++++ DATA LISTING

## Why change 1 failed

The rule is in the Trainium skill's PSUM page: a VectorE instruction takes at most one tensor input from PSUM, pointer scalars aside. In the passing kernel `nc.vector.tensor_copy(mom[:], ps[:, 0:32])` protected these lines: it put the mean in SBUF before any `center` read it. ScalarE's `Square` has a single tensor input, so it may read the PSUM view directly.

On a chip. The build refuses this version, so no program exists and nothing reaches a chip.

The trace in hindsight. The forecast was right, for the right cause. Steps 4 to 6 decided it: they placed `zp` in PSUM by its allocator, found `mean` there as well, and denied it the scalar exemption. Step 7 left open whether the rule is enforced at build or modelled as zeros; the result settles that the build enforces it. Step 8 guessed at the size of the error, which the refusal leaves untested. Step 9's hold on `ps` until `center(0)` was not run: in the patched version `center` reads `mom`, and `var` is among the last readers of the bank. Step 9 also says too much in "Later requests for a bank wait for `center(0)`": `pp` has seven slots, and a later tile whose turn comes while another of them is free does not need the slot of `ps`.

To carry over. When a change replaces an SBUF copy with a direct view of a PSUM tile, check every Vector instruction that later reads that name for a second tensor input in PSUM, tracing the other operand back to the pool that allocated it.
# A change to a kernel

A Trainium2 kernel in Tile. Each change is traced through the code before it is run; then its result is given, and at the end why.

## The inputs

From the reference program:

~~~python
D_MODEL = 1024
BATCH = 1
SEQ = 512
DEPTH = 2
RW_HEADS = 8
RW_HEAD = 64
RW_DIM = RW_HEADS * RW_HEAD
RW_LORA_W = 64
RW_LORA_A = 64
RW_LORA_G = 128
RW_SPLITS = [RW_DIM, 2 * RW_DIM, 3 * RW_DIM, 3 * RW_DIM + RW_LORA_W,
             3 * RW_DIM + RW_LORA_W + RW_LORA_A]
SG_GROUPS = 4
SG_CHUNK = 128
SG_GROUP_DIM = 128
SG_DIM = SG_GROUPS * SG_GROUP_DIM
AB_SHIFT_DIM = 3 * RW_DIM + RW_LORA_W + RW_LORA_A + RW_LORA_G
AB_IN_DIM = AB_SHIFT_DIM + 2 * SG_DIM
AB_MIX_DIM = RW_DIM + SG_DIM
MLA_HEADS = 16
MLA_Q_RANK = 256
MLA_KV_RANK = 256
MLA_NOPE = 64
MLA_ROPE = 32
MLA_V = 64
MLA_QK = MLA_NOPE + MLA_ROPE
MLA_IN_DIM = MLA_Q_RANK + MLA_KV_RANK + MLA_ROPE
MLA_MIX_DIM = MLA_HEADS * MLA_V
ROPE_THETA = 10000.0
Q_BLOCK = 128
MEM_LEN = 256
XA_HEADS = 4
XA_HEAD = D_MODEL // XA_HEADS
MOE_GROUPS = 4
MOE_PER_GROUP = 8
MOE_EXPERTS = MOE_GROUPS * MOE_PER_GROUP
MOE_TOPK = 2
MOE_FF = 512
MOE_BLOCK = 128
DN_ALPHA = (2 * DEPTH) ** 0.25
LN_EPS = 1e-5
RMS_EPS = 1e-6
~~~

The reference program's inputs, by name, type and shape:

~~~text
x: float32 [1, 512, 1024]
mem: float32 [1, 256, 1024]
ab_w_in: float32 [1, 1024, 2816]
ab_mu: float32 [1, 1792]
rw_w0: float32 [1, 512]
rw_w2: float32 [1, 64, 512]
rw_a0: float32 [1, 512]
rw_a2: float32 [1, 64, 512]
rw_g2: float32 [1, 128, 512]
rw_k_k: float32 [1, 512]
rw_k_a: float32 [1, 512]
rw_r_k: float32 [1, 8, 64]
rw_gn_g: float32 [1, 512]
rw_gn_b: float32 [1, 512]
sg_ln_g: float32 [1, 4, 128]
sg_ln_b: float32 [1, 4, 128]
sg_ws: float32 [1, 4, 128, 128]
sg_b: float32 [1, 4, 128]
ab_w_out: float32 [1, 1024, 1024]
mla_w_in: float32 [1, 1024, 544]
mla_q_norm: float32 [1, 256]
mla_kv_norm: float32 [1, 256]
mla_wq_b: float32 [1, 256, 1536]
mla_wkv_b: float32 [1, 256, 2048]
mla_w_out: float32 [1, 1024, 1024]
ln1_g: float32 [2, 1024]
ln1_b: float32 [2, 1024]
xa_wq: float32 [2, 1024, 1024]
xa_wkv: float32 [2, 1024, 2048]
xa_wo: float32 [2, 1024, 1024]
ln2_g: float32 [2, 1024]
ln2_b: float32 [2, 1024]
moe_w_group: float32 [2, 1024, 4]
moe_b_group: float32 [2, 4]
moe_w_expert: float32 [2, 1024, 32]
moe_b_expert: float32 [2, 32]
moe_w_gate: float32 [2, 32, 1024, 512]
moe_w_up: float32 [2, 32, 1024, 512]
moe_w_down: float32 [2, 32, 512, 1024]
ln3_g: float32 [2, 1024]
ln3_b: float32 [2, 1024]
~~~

++++++++

§ WHAT IS BEING ASKED:
Return each line above exactly as it appears.

§ YOUR RESPONSE:
## Why change 1 failed

The rule is in the Trainium skill's PSUM page: a VectorE instruction takes at most one tensor input from PSUM, pointer scalars aside. In the passing kernel `nc.vector.tensor_copy(mom[:], ps[:, 0:32])` protected these lines: it put the mean in SBUF before any `center` read it. ScalarE's `Square` has a single tensor input, so it may read the PSUM view directly.

On a chip. The build refuses this version, so no program exists and nothing reaches a chip.

The trace in hindsight. The forecast was right, for the right cause. Steps 4 to 6 decided it: they placed `zp` in PSUM by its allocator, found `mean` there as well, and denied it the scalar exemption. Step 7 left open whether the rule is enforced at build or modelled as zeros; the result settles that the build enforces it. Step 8 guessed at the size of the error, which the refusal leaves untested. Step 9's hold on `ps` until `center(0)` was not run: in the patched version `center` reads `mom`, and `var` is among the last readers of the bank. Step 9 also says too much in "Later requests for a bank wait for `center(0)`": `pp` has seven slots, and a later tile whose turn comes while another of them is free does not need the slot of `ps`.

To carry over. When a change replaces an SBUF copy with a direct view of a PSUM tile, check every Vector instruction that later reads that name for a second tensor input in PSUM, tracing the other operand back to the pool that allocated it.
# A change to a kernel

A Trainium2 kernel in Tile. Each change is traced through the code before it is run; then its result is given, and at the end why.

## The inputs

From the reference program:

~~~python
D_MODEL = 1024
BATCH = 1
SEQ = 512
DEPTH = 2
RW_HEADS = 8
RW_HEAD = 64
RW_DIM = RW_HEADS * RW_HEAD
RW_LORA_W = 64
RW_LORA_A = 64
RW_LORA_G = 128
RW_SPLITS = [RW_DIM, 2 * RW_DIM, 3 * RW_DIM, 3 * RW_DIM + RW_LORA_W,
             3 * RW_DIM + RW_LORA_W + RW_LORA_A]
SG_GROUPS = 4
SG_CHUNK = 128
SG_GROUP_DIM = 128
SG_DIM = SG_GROUPS * SG_GROUP_DIM
AB_SHIFT_DIM = 3 * RW_DIM + RW_LORA_W + RW_LORA_A + RW_LORA_G
AB_IN_DIM = AB_SHIFT_DIM + 2 * SG_DIM
AB_MIX_DIM = RW_DIM + SG_DIM
MLA_HEADS = 16
MLA_Q_RANK = 256
MLA_KV_RANK = 256
MLA_NOPE = 64
MLA_ROPE = 32
MLA_V = 64
MLA_QK = MLA_NOPE + MLA_ROPE
MLA_IN_DIM = MLA_Q_RANK + MLA_KV_RANK + MLA_ROPE
MLA_MIX_DIM = MLA_HEADS * MLA_V
ROPE_THETA = 10000.0
Q_BLOCK = 128
MEM_LEN = 256
XA_HEADS = 4
XA_HEAD = D_MODEL // XA_HEADS
MOE_GROUPS = 4
MOE_PER_GROUP = 8
MOE_EXPERTS = MOE_GROUPS * MOE_PER_GROUP
MOE_TOPK = 2
MOE_FF = 512
MOE_BLOCK = 128
DN_ALPHA = (2 * DEPTH) ** 0.25
LN_EPS = 1e-5
RMS_EPS = 1e-6
~~~

The reference program's inputs, by name, type and shape:

~~~text
x: float32 [1, 512, 1024]
mem: float32 [1, 256, 1024]
ab_w_in: float32 [1, 1024, 2816]
ab_mu: float32 [1, 1792]
rw_w0: float32 [1, 512]
rw_w2: float32 [1, 64, 512]
rw_a0: float32 [1, 512]
rw_a2: float32 [1, 64, 512]
rw_g2: float32 [1, 128, 512]
rw_k_k: float32 [1, 512]
rw_k_a: float32 [1, 512]
rw_r_k: float32 [1, 8, 64]
rw_gn_g: float32 [1, 512]
rw_gn_b: float32 [1, 512]
sg_ln_g: float32 [1, 4, 128]
sg_ln_b: float32 [1, 4, 128]
sg_ws: float32 [1, 4, 128, 128]
sg_b: float32 [1, 4, 128]
ab_w_out: float32 [1, 1024, 1024]
mla_w_in: float32 [1, 1024, 544]
mla_q_norm: float32 [1, 256]
mla_kv_norm: float32 [1, 256]
mla_wq_b: float32 [1, 256, 1536]
mla_wkv_b: float32 [1, 256, 2048]
mla_w_out: float32 [1, 1024, 1024]
ln1_g: float32 [2, 1024]
ln1_b: float32 [2, 1024]
xa_wq: float32 [2, 1024, 1024]
xa_wkv: float32 [2, 1024, 2048]
xa_wo: float32 [2, 1024, 1024]
ln2_g: float32 [2, 1024]
ln2_b: float32 [2, 1024]
moe_w_group: float32 [2, 1024, 4]
moe_b_group: float32 [2, 4]
moe_w_expert: float32 [2, 1024, 32]
moe_b_expert: float32 [2, 32]
moe_w_gate: float32 [2, 32, 1024, 512]
moe_w_up: float32 [2, 32, 1024, 512]
moe_w_down: float32 [2, 32, 512, 1024]
ln3_g: float32 [2, 1024]
ln3_b: float32 [2, 1024]
~~~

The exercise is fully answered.